Your goal: Identify each line below containing the string "xcount" and copy it.

Records for this task:
== == ==
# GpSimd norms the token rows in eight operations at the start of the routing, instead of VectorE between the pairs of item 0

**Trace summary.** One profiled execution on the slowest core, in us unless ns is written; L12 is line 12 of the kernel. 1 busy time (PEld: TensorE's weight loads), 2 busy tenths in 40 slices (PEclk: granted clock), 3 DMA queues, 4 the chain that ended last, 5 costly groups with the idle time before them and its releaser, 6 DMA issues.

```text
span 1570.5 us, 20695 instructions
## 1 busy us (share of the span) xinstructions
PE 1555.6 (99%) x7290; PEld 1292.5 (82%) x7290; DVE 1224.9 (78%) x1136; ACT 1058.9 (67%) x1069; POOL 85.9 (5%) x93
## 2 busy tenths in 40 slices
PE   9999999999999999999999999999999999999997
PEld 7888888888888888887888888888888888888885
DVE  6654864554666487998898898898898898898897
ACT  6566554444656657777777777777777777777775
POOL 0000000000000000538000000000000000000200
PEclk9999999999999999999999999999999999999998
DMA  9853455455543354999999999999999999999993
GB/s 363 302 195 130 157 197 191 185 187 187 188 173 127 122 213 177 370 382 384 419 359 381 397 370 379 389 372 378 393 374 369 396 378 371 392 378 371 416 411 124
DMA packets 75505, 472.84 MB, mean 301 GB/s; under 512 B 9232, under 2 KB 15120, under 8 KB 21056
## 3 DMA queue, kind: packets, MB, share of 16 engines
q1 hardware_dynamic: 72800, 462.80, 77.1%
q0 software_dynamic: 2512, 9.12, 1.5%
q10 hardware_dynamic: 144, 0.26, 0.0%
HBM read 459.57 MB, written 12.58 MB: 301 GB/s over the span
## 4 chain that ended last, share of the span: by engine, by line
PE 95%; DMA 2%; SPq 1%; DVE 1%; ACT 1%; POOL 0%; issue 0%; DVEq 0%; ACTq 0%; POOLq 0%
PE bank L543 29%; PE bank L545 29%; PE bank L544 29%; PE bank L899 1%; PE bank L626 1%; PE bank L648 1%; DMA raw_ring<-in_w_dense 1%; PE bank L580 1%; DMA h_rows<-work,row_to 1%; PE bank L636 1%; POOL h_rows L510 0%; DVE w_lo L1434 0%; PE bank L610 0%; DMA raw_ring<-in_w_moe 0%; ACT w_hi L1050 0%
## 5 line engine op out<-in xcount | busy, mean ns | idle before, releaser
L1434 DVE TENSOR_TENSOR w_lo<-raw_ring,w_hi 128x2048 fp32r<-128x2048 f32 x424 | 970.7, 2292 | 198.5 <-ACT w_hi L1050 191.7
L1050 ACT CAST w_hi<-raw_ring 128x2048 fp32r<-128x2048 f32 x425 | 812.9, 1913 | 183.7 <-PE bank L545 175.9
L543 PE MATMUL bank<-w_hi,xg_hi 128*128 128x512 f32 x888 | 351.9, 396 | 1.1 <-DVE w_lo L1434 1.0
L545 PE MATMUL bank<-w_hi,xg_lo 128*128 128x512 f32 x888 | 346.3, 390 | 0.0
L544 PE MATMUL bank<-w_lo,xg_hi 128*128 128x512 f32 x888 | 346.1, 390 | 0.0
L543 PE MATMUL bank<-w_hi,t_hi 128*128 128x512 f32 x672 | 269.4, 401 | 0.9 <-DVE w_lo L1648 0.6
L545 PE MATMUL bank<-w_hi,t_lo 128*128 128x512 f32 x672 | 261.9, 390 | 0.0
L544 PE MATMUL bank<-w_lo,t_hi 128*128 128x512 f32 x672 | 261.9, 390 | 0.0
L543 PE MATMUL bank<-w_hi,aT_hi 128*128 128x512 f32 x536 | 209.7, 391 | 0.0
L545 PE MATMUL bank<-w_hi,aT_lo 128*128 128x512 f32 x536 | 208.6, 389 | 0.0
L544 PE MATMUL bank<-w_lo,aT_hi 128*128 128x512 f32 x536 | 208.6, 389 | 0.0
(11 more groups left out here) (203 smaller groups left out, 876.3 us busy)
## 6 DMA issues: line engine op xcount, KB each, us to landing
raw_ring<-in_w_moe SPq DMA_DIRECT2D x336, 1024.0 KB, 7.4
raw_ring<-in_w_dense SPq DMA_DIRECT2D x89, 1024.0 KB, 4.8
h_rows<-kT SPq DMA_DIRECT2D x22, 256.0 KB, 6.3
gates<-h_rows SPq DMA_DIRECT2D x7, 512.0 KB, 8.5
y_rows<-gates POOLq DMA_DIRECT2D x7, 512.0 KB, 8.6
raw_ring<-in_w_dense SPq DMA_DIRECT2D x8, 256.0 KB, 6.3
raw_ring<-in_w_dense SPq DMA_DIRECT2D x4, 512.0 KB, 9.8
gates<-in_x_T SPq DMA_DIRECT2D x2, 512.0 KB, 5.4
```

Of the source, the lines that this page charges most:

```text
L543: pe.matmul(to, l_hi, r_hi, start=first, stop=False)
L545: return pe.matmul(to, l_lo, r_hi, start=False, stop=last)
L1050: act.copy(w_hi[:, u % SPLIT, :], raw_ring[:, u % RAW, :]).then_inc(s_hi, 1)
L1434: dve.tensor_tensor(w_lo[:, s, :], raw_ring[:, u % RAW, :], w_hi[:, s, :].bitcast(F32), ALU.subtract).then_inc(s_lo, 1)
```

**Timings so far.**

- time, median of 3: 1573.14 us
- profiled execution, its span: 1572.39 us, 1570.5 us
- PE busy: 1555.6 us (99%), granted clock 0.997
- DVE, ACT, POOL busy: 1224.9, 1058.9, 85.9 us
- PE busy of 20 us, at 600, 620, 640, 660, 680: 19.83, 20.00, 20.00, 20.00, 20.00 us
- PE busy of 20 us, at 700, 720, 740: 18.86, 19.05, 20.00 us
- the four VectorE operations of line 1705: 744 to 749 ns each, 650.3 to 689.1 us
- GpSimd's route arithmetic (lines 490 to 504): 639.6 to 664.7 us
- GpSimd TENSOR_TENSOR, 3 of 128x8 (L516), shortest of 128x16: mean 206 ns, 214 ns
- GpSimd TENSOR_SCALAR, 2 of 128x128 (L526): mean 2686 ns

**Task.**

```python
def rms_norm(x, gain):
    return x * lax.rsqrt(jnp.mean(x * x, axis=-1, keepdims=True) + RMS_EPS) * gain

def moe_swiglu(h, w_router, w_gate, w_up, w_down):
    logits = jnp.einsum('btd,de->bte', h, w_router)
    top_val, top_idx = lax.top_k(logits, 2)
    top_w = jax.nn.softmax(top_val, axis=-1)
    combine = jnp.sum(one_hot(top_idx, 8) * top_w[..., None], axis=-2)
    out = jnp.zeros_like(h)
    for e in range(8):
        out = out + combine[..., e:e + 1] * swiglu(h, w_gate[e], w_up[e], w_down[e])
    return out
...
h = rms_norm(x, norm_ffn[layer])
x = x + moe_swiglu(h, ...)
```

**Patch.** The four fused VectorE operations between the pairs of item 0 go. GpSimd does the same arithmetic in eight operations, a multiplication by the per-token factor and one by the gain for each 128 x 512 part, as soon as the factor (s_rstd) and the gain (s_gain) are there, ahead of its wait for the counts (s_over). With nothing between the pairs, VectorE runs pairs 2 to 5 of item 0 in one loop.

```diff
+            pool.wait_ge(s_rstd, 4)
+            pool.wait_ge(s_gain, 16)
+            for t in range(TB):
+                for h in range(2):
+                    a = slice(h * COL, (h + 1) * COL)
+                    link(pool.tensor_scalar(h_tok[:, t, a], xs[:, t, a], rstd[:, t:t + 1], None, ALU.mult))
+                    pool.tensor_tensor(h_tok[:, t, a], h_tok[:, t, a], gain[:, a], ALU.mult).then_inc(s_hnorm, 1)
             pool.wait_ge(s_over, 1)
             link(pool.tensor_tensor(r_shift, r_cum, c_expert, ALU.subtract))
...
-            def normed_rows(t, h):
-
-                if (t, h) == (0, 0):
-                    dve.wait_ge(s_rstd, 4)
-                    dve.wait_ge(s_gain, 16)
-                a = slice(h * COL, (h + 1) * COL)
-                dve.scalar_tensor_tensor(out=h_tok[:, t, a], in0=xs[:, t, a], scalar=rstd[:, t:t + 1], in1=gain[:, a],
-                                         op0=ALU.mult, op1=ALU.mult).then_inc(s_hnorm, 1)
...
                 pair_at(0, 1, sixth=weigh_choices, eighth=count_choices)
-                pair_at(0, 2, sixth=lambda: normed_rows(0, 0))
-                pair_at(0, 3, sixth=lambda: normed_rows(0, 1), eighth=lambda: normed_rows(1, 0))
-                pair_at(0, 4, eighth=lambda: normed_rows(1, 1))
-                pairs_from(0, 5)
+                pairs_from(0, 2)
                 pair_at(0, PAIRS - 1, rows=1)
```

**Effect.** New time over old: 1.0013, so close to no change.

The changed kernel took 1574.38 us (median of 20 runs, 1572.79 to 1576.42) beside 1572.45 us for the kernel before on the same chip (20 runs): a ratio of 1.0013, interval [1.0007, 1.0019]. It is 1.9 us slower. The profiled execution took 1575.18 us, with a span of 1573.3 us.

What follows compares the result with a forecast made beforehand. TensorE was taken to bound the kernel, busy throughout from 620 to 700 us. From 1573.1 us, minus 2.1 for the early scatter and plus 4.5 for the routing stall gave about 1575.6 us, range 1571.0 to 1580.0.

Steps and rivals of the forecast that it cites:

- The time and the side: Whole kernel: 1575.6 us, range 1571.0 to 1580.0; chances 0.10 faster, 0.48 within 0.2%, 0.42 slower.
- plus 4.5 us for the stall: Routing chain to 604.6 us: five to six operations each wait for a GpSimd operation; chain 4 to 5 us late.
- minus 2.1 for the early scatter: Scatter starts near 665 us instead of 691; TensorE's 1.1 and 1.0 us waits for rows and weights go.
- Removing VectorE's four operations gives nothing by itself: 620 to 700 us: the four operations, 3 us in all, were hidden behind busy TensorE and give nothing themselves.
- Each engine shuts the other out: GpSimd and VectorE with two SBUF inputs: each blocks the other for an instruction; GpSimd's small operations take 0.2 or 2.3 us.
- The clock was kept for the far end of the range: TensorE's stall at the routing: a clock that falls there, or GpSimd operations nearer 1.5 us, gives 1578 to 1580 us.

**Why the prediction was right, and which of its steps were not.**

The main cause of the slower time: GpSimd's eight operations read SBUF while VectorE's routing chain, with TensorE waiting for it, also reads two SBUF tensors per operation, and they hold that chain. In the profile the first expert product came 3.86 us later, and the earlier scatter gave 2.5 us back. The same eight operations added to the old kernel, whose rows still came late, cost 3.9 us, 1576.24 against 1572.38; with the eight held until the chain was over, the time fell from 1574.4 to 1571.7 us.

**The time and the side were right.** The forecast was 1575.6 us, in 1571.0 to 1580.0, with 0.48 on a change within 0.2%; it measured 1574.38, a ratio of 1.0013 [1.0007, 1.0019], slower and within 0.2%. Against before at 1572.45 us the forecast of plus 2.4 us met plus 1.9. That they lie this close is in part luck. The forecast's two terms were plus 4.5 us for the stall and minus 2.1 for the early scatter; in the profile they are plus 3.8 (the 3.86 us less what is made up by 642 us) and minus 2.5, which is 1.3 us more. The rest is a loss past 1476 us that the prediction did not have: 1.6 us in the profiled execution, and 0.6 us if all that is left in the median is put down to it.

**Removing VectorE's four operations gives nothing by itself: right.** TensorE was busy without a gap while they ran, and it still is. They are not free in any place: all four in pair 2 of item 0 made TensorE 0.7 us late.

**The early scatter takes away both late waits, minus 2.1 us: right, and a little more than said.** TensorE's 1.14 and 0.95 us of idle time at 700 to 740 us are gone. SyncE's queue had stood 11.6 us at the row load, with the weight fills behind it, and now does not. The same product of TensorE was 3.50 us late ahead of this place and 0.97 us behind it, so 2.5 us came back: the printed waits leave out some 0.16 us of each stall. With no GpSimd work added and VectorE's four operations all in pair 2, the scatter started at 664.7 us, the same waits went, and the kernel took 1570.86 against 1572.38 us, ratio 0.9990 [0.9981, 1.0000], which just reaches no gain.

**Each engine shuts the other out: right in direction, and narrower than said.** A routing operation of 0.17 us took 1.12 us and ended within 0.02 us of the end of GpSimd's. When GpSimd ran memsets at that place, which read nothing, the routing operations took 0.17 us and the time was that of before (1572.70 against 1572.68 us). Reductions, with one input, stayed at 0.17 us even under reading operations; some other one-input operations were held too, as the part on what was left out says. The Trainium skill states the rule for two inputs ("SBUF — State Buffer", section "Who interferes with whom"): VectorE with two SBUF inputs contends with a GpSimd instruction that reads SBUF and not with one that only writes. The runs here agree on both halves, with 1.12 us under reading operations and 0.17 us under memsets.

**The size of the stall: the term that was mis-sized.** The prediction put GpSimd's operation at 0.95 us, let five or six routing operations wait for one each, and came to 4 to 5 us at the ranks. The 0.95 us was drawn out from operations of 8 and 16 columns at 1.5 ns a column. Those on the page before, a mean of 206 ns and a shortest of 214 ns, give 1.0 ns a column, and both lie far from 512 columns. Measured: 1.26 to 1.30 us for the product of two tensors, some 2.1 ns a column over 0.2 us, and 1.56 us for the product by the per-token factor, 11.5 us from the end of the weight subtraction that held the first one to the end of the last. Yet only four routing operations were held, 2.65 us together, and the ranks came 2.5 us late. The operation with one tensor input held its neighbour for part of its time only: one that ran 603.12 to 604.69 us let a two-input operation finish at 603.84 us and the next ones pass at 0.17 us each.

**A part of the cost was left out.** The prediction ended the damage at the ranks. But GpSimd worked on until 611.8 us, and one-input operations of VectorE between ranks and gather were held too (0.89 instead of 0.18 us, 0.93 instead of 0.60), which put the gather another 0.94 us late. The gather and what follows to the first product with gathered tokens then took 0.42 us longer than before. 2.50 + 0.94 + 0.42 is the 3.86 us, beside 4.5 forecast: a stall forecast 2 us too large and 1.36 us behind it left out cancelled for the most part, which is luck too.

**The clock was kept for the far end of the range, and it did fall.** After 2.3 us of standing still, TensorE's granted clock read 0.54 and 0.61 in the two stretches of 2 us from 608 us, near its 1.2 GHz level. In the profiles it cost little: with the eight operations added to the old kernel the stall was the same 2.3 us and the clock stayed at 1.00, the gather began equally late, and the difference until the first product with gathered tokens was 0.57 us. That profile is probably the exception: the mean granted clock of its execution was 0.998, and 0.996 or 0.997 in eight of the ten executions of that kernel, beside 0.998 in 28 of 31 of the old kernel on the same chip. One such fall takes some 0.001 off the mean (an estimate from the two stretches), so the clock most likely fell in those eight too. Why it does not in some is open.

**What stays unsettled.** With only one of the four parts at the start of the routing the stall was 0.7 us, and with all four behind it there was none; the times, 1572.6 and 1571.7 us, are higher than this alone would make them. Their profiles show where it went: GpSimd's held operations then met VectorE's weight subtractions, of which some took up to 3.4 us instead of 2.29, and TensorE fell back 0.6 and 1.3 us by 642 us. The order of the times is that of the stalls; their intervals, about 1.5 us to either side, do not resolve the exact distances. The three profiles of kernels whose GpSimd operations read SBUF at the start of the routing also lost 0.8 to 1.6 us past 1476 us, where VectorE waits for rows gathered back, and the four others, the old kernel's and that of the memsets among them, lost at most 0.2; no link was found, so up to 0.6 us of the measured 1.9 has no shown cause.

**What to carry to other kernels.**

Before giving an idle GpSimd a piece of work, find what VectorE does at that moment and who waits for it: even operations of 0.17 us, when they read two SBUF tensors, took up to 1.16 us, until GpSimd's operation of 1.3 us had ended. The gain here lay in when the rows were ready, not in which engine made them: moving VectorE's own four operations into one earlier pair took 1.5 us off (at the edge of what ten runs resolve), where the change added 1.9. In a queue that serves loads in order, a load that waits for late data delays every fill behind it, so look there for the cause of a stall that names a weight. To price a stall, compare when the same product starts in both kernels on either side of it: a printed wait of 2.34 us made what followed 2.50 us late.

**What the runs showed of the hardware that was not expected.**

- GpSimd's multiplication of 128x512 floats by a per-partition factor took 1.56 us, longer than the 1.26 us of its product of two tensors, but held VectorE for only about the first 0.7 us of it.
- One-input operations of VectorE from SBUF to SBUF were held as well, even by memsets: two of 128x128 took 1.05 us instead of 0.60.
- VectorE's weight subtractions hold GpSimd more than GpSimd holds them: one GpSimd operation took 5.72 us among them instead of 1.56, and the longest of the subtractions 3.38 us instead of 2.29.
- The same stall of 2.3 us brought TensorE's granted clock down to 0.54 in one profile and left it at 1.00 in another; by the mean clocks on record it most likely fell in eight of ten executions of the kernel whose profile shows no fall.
== == ==
The answer:
## 5 line engine op out<-in xcount | busy, mean ns | idle before, releaser
## 6 DMA issues: line engine op xcount, KB each, us to landing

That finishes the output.